### Your instructions:
One part of the entries below is wanted: the lines from the one containing "The trace in" through the one containing "FORCED_BONUS = 1e3". Write those out exactly and nothing else.

### Given data:
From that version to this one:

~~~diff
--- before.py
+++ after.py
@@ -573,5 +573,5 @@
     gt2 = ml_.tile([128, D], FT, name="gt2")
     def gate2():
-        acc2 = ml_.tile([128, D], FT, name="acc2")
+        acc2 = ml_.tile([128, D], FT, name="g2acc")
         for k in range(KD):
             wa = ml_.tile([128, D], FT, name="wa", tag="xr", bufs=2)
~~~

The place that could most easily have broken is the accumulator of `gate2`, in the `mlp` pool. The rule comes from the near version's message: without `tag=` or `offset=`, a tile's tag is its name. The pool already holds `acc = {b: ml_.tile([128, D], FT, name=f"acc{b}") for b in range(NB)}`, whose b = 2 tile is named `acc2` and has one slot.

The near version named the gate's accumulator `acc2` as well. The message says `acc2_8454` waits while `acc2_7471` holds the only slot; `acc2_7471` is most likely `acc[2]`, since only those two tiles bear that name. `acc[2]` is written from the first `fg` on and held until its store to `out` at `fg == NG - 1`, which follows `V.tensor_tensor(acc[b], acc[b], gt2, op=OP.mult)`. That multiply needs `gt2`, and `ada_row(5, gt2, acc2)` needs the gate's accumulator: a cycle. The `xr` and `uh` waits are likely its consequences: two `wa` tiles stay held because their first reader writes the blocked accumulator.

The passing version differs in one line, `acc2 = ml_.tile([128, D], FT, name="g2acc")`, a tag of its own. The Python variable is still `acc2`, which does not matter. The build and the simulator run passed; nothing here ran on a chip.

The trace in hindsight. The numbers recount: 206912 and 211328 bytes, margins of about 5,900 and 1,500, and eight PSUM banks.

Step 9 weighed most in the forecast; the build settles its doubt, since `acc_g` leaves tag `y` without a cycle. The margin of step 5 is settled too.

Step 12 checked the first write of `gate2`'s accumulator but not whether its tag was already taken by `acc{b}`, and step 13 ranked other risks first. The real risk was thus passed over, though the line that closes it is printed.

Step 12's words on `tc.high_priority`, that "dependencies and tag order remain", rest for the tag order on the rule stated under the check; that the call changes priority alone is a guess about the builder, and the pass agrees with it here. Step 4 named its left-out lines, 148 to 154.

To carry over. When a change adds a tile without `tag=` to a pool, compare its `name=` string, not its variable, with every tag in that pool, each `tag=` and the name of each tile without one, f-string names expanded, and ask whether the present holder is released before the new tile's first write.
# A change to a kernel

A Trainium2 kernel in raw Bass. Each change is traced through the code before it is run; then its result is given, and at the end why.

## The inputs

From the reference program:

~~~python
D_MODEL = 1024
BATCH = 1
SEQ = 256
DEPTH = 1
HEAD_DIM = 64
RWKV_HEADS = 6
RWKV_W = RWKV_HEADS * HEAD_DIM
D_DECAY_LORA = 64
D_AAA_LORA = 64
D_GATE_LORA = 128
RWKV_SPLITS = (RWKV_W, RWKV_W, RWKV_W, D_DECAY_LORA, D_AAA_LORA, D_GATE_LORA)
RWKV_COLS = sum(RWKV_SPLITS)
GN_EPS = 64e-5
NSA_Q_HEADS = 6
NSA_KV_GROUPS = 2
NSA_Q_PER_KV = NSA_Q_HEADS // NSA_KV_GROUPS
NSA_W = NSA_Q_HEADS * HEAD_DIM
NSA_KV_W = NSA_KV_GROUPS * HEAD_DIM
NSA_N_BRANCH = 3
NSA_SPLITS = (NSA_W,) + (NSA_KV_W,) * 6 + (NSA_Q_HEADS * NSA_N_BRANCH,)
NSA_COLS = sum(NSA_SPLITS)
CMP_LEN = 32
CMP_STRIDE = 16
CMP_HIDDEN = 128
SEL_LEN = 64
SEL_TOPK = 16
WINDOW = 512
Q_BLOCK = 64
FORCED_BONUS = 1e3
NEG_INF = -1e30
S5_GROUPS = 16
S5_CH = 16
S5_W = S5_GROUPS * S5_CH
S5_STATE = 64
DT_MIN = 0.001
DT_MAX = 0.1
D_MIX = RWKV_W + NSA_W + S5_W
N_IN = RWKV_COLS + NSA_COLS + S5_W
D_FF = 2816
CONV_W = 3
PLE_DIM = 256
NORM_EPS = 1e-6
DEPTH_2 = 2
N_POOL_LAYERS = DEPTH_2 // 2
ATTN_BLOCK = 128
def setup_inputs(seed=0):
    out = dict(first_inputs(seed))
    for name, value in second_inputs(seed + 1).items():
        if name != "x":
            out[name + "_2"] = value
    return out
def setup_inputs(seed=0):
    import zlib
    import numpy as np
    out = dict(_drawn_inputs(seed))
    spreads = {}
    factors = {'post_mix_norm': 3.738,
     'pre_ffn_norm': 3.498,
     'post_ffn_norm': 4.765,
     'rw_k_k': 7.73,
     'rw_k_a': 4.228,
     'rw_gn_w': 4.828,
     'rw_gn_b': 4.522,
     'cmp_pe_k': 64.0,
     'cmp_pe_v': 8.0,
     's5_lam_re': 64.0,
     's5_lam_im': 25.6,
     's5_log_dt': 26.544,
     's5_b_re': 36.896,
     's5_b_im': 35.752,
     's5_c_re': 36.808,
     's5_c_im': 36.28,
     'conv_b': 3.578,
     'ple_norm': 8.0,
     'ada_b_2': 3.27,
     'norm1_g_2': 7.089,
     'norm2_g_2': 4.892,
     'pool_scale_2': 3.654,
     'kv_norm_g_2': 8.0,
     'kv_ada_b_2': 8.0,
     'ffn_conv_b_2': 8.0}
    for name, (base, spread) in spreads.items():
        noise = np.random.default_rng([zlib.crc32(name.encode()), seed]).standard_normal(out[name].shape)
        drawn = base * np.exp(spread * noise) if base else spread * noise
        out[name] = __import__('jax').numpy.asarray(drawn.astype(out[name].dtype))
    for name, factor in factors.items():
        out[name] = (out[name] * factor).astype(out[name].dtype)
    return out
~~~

==

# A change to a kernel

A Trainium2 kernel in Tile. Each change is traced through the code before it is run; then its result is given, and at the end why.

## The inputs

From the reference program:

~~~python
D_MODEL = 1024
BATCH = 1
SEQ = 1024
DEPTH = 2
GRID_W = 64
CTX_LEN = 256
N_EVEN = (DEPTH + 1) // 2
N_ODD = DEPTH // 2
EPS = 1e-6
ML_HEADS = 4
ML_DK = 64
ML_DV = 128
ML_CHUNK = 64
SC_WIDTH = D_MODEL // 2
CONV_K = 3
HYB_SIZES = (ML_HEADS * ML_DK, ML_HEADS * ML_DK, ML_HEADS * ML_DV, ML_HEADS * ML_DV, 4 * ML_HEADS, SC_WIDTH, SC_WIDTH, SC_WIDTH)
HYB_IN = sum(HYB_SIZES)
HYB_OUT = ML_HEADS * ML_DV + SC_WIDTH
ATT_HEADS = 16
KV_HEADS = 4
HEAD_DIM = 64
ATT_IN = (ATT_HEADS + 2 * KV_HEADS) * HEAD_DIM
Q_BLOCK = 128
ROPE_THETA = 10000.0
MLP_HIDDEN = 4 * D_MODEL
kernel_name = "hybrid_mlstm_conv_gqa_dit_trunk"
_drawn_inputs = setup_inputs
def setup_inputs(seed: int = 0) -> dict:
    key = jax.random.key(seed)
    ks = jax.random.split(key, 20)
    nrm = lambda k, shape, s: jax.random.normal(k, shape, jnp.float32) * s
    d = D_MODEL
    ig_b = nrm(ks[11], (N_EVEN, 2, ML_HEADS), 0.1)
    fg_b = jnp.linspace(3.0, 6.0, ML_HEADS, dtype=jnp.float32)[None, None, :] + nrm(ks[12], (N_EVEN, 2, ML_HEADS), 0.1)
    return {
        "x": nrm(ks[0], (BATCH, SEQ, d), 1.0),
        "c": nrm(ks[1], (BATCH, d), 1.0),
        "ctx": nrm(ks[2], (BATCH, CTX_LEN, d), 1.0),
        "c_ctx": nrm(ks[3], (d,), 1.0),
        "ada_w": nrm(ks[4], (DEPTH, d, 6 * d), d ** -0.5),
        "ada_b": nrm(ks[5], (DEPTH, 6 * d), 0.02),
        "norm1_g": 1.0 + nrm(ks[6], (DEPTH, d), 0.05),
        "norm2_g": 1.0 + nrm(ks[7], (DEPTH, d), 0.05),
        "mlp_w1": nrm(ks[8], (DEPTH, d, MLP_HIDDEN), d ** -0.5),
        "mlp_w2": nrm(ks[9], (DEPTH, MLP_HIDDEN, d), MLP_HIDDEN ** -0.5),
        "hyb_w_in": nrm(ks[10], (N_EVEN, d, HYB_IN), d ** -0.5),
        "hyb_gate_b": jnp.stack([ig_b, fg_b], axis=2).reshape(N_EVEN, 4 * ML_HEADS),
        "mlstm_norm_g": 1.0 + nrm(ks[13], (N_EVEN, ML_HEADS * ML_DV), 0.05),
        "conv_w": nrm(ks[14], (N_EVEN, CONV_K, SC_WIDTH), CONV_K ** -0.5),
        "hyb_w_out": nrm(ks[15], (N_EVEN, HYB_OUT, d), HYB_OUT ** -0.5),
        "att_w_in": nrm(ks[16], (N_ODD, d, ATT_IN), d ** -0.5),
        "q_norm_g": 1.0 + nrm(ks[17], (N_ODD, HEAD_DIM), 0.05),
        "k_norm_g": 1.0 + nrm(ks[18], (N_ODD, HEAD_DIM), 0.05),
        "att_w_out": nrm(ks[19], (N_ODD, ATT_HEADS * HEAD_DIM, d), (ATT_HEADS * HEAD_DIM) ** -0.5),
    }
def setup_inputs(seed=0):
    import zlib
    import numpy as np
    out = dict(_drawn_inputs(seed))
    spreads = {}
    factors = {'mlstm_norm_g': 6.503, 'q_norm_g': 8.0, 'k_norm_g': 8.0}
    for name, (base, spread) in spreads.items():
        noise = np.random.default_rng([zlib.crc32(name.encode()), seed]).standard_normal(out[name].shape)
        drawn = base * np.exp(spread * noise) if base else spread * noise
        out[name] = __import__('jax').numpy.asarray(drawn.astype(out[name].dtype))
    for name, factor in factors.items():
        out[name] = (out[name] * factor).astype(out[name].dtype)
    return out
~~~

### Reply to the exercise:
The trace in hindsight. The numbers recount: 206912 and 211328 bytes, margins of about 5,900 and 1,500, and eight PSUM banks.

Step 9 weighed most in the forecast; the build settles its doubt, since `acc_g` leaves tag `y` without a cycle. The margin of step 5 is settled too.

Step 12 checked the first write of `gate2`'s accumulator but not whether its tag was already taken by `acc{b}`, and step 13 ranked other risks first. The real risk was thus passed over, though the line that closes it is printed.

Step 12's words on `tc.high_priority`, that "dependencies and tag order remain", rest for the tag order on the rule stated under the check; that the call changes priority alone is a guess about the builder, and the pass agrees with it here. Step 4 named its left-out lines, 148 to 154.

To carry over. When a change adds a tile without `tag=` to a pool, compare its `name=` string, not its variable, with every tag in that pool, each `tag=` and the name of each tile without one, f-string names expanded, and ask whether the present holder is released before the new tile's first write.
# A change to a kernel

A Trainium2 kernel in raw Bass. Each change is traced through the code before it is run; then its result is given, and at the end why.

## The inputs

From the reference program:

~~~python
D_MODEL = 1024
BATCH = 1
SEQ = 256
DEPTH = 1
HEAD_DIM = 64
RWKV_HEADS = 6
RWKV_W = RWKV_HEADS * HEAD_DIM
D_DECAY_LORA = 64
D_AAA_LORA = 64
D_GATE_LORA = 128
RWKV_SPLITS = (RWKV_W, RWKV_W, RWKV_W, D_DECAY_LORA, D_AAA_LORA, D_GATE_LORA)
RWKV_COLS = sum(RWKV_SPLITS)
GN_EPS = 64e-5
NSA_Q_HEADS = 6
NSA_KV_GROUPS = 2
NSA_Q_PER_KV = NSA_Q_HEADS // NSA_KV_GROUPS
NSA_W = NSA_Q_HEADS * HEAD_DIM
NSA_KV_W = NSA_KV_GROUPS * HEAD_DIM
NSA_N_BRANCH = 3
NSA_SPLITS = (NSA_W,) + (NSA_KV_W,) * 6 + (NSA_Q_HEADS * NSA_N_BRANCH,)
NSA_COLS = sum(NSA_SPLITS)
CMP_LEN = 32
CMP_STRIDE = 16
CMP_HIDDEN = 128
SEL_LEN = 64
SEL_TOPK = 16
WINDOW = 512
Q_BLOCK = 64
FORCED_BONUS = 1e3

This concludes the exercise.